=== What is needed ===
Please quote exactly the opening lines of the data, from the first line to the one where "L = q.shape[1]" appears.

====== Extracted data ======

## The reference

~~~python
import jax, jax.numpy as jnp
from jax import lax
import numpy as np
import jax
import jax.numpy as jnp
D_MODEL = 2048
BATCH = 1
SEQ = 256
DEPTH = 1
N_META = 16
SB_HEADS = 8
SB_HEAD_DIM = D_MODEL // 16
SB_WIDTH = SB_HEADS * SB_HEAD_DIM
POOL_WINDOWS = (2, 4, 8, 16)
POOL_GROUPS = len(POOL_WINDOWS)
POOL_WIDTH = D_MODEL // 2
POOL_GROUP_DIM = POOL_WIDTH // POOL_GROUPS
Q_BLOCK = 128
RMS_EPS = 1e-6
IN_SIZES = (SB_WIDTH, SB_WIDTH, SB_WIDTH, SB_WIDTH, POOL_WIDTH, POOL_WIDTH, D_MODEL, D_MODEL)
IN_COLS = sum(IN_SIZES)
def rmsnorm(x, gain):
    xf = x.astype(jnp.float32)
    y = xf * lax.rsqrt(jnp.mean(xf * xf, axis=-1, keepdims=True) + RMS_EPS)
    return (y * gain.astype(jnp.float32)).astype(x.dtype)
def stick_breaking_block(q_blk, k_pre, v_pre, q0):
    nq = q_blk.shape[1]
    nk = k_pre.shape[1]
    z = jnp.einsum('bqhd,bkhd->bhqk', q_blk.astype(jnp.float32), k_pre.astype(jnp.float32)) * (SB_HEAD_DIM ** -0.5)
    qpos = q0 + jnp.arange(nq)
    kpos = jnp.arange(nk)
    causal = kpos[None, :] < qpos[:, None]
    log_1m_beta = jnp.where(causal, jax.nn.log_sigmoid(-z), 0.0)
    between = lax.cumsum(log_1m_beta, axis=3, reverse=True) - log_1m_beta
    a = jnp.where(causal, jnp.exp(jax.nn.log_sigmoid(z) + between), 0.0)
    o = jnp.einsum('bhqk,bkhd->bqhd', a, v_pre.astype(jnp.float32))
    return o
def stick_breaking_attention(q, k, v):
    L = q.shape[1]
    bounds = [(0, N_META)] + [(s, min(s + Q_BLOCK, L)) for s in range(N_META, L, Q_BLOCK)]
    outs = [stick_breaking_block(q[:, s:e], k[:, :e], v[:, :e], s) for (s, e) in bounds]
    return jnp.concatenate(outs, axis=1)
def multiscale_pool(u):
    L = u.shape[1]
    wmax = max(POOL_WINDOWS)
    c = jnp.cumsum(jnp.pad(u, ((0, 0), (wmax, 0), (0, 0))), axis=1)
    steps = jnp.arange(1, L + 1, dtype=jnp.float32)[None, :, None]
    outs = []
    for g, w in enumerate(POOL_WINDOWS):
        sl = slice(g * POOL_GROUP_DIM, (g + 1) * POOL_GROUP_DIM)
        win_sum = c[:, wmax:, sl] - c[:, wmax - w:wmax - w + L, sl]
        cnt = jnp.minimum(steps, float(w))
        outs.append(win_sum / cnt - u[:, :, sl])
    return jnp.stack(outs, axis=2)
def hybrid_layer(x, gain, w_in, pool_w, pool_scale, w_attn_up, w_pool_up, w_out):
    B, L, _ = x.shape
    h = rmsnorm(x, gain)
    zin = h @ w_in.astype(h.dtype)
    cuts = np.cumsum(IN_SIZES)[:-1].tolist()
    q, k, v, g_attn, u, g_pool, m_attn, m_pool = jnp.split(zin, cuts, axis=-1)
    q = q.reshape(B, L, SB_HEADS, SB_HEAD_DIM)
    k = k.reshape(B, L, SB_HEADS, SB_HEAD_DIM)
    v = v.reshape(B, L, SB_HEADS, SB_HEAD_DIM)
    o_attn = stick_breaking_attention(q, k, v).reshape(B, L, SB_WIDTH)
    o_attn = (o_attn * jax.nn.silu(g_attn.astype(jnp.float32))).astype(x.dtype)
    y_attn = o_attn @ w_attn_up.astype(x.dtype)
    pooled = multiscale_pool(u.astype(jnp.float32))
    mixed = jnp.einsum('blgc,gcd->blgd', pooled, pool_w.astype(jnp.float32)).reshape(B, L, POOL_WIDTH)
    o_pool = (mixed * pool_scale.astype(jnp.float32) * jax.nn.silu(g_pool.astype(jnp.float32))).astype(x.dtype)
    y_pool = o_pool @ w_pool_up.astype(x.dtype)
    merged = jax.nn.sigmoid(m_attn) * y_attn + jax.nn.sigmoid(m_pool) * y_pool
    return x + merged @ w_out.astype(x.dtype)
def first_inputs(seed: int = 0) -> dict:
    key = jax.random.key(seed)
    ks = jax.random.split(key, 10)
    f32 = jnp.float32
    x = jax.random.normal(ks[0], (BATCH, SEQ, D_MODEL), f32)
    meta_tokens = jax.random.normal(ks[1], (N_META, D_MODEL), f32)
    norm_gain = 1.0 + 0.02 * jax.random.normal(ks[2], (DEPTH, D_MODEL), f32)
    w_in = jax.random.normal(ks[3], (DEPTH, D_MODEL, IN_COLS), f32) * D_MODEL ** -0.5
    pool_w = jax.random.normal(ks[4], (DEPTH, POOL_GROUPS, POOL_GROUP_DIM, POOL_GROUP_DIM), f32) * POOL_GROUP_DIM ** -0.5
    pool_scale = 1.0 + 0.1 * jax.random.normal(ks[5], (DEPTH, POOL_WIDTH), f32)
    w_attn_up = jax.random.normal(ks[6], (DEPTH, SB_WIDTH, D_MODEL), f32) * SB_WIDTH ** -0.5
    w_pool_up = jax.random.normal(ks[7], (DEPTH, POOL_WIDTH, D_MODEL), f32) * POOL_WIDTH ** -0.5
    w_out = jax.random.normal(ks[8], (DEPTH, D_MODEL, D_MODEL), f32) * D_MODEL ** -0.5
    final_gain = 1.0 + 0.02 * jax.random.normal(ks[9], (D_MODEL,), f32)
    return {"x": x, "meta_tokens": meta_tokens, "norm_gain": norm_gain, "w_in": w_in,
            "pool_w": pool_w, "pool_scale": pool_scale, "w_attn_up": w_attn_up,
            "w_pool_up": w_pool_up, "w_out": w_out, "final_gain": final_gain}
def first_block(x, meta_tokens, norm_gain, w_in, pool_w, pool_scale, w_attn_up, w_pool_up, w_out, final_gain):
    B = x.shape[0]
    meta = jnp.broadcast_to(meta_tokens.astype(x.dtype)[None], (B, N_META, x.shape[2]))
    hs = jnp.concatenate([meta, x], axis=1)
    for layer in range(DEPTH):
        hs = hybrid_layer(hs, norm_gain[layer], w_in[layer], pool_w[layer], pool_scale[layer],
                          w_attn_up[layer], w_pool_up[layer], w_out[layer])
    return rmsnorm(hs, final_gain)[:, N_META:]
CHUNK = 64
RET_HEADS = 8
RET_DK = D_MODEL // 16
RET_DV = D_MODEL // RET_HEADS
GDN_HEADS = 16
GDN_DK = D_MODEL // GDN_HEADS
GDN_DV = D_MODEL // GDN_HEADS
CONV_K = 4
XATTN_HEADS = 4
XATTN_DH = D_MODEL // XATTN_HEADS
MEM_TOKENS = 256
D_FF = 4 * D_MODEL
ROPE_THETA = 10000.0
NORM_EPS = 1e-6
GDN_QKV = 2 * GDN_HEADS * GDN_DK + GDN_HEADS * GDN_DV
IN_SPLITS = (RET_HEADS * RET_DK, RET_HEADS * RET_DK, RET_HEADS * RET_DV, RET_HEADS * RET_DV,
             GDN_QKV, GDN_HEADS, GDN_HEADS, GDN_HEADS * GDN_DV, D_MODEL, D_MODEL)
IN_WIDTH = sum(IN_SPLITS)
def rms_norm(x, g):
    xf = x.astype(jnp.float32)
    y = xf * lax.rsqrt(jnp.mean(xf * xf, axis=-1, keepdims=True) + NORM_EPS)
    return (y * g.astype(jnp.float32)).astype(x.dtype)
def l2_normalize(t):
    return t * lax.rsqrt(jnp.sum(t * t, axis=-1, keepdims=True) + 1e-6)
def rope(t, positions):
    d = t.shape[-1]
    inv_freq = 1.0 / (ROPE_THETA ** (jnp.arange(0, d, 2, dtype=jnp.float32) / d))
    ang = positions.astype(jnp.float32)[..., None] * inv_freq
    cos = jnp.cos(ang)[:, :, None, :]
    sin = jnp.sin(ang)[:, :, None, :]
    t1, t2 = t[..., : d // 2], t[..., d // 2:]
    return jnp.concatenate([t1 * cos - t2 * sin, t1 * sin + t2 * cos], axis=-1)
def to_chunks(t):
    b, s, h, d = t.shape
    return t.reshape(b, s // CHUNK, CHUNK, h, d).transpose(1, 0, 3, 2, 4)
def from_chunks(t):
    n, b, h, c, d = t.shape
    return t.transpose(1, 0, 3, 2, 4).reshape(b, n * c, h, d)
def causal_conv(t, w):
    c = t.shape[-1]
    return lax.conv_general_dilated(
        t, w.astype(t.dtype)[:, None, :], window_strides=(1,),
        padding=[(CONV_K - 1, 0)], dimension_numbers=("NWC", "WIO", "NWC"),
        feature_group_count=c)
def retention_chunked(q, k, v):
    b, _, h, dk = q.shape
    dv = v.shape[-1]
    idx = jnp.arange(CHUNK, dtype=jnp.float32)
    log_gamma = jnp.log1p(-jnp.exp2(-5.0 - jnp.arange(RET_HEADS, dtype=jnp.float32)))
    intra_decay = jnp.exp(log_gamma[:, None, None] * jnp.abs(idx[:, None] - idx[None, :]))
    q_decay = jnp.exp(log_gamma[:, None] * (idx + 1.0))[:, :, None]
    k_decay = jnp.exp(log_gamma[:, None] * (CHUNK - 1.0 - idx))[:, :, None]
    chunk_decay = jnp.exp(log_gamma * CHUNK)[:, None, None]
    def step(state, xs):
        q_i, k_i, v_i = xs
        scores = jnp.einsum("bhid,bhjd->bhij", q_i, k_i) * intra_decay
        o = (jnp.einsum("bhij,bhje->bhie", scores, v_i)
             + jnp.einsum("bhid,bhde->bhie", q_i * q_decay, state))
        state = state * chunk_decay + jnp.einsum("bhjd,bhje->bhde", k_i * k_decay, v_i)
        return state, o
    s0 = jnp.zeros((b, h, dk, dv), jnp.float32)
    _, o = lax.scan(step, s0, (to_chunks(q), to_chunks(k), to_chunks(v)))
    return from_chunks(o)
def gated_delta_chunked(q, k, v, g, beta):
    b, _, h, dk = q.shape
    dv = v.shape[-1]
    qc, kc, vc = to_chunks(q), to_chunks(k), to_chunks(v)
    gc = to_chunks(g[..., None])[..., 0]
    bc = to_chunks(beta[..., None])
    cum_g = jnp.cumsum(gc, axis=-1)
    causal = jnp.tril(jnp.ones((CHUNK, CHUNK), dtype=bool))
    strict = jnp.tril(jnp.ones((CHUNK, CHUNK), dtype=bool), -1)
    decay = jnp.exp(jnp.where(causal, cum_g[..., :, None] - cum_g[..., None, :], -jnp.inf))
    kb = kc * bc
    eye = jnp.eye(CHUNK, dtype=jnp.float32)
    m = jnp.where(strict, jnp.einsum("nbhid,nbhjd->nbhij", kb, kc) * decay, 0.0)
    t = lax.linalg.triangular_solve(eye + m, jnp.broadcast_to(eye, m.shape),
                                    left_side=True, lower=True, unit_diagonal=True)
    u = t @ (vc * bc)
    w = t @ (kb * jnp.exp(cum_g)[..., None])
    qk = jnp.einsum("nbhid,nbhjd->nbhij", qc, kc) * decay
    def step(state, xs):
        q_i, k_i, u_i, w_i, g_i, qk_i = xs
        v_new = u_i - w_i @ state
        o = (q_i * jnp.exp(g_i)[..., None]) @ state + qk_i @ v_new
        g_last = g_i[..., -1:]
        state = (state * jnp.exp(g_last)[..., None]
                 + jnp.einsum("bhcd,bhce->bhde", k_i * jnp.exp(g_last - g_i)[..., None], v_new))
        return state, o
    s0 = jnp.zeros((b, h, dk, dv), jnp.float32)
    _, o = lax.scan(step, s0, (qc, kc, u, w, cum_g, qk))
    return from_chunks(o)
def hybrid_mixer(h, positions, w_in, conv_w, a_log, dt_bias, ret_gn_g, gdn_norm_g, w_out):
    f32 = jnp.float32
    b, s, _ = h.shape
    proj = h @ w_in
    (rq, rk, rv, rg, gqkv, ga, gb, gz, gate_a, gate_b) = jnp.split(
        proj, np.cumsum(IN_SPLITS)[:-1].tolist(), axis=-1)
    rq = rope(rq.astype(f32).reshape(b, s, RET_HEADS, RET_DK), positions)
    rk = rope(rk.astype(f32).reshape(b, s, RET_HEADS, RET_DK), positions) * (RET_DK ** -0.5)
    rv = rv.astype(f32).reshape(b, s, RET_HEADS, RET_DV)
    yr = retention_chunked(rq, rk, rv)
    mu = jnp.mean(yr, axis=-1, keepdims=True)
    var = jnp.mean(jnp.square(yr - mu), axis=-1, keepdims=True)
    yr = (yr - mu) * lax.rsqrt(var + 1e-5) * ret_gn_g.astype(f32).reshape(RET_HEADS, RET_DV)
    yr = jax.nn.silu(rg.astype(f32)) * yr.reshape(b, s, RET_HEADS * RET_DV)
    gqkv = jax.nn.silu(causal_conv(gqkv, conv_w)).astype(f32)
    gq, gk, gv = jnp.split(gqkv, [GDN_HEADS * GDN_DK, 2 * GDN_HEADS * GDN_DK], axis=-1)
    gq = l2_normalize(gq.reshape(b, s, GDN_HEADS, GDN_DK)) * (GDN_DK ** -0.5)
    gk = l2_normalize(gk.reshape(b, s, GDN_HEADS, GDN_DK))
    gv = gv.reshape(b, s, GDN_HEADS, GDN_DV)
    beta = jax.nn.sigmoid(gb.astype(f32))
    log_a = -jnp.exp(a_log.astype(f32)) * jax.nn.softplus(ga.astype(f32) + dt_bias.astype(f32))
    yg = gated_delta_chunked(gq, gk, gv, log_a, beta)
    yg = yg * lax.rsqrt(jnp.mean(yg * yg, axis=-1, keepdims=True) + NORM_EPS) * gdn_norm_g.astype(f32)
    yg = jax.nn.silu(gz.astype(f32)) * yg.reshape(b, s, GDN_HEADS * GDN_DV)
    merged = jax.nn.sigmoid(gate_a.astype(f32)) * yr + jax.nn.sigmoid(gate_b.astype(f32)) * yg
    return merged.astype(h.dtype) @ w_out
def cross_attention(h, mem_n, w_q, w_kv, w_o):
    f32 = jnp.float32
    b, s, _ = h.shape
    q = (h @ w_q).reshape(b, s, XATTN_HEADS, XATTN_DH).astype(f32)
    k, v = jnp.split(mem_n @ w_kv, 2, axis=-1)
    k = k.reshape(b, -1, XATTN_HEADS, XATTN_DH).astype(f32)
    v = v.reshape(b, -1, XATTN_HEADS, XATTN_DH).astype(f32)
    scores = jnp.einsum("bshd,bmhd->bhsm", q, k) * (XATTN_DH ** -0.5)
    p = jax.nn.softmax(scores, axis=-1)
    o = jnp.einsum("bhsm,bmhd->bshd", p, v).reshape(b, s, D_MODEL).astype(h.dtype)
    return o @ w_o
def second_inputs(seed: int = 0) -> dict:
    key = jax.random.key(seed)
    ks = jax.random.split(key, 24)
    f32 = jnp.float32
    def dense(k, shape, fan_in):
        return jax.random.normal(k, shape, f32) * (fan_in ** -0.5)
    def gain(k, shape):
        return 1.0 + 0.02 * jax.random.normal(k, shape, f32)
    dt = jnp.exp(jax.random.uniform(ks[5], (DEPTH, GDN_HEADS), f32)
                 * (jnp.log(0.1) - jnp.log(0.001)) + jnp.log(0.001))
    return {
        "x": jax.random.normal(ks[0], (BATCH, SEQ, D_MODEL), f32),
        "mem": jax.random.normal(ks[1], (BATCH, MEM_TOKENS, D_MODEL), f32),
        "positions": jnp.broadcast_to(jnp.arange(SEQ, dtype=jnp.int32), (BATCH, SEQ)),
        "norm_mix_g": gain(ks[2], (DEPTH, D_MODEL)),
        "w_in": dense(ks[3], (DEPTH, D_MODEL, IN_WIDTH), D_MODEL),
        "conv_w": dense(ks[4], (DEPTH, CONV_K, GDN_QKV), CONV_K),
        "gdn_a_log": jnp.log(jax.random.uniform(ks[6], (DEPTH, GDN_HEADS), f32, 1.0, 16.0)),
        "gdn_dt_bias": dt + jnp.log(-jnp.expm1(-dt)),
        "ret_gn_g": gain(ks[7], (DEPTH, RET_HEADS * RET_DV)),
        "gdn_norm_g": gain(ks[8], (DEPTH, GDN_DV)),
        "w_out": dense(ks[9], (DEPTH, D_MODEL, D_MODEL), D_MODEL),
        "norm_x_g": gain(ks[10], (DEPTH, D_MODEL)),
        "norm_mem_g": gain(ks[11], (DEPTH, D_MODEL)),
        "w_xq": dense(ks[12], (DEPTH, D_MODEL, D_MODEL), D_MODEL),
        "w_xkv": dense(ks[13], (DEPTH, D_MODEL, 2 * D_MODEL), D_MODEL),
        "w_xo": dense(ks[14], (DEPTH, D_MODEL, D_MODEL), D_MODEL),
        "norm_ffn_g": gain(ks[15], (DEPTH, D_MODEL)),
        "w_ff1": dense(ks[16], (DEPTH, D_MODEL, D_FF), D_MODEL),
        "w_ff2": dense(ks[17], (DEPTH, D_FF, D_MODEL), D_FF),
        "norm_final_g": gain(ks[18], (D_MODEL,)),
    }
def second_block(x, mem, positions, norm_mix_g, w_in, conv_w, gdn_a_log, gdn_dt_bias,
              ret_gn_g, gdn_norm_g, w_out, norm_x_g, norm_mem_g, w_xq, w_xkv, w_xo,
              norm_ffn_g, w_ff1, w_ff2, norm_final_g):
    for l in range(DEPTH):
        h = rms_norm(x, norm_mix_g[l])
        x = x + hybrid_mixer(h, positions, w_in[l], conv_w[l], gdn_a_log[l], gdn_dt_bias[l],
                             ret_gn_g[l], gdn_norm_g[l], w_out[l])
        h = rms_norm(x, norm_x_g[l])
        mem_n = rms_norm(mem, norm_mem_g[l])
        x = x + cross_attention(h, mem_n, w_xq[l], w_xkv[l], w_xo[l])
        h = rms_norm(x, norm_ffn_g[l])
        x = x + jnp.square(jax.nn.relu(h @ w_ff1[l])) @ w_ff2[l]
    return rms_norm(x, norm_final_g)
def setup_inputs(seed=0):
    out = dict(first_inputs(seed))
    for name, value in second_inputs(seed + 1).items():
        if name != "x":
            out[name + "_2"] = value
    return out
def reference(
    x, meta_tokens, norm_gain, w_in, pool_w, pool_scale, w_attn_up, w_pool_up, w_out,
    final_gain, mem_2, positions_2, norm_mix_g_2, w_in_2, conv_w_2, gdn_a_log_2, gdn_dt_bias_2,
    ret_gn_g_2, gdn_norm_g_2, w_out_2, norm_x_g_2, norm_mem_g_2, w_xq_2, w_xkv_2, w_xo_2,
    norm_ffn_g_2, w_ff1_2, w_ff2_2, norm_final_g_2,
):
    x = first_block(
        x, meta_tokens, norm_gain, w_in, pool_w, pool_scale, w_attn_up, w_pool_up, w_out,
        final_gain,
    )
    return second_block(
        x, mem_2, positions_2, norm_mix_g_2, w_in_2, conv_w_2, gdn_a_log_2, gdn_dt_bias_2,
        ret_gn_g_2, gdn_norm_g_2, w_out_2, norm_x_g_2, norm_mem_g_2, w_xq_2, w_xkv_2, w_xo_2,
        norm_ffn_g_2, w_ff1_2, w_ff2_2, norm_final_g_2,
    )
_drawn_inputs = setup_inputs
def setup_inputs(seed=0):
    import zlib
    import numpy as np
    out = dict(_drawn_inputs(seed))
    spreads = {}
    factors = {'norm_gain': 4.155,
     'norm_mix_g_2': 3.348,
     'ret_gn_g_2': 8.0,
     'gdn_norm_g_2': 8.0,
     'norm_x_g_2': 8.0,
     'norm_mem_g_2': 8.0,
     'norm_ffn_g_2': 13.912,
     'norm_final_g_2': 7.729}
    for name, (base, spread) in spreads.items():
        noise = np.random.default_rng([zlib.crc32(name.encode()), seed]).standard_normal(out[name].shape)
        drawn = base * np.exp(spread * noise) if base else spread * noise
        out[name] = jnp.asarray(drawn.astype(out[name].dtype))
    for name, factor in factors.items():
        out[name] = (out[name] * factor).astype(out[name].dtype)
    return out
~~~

======

=== Solution for this task ===
## The reference

~~~python
import jax, jax.numpy as jnp
from jax import lax
import numpy as np
import jax
import jax.numpy as jnp
D_MODEL = 2048
BATCH = 1
SEQ = 256
DEPTH = 1
N_META = 16
SB_HEADS = 8
SB_HEAD_DIM = D_MODEL // 16
SB_WIDTH = SB_HEADS * SB_HEAD_DIM
POOL_WINDOWS = (2, 4, 8, 16)
POOL_GROUPS = len(POOL_WINDOWS)
POOL_WIDTH = D_MODEL // 2
POOL_GROUP_DIM = POOL_WIDTH // POOL_GROUPS
Q_BLOCK = 128
RMS_EPS = 1e-6
IN_SIZES = (SB_WIDTH, SB_WIDTH, SB_WIDTH, SB_WIDTH, POOL_WIDTH, POOL_WIDTH, D_MODEL, D_MODEL)
IN_COLS = sum(IN_SIZES)
def rmsnorm(x, gain):
    xf = x.astype(jnp.float32)
    y = xf * lax.rsqrt(jnp.mean(xf * xf, axis=-1, keepdims=True) + RMS_EPS)
    return (y * gain.astype(jnp.float32)).astype(x.dtype)
def stick_breaking_block(q_blk, k_pre, v_pre, q0):
    nq = q_blk.shape[1]
    nk = k_pre.shape[1]
    z = jnp.einsum('bqhd,bkhd->bhqk', q_blk.astype(jnp.float32), k_pre.astype(jnp.float32)) * (SB_HEAD_DIM ** -0.5)
    qpos = q0 + jnp.arange(nq)
    kpos = jnp.arange(nk)
    causal = kpos[None, :] < qpos[:, None]
    log_1m_beta = jnp.where(causal, jax.nn.log_sigmoid(-z), 0.0)
    between = lax.cumsum(log_1m_beta, axis=3, reverse=True) - log_1m_beta
    a = jnp.where(causal, jnp.exp(jax.nn.log_sigmoid(z) + between), 0.0)
    o = jnp.einsum('bhqk,bkhd->bqhd', a, v_pre.astype(jnp.float32))
    return o
def stick_breaking_attention(q, k, v):
    L = q.shape[1]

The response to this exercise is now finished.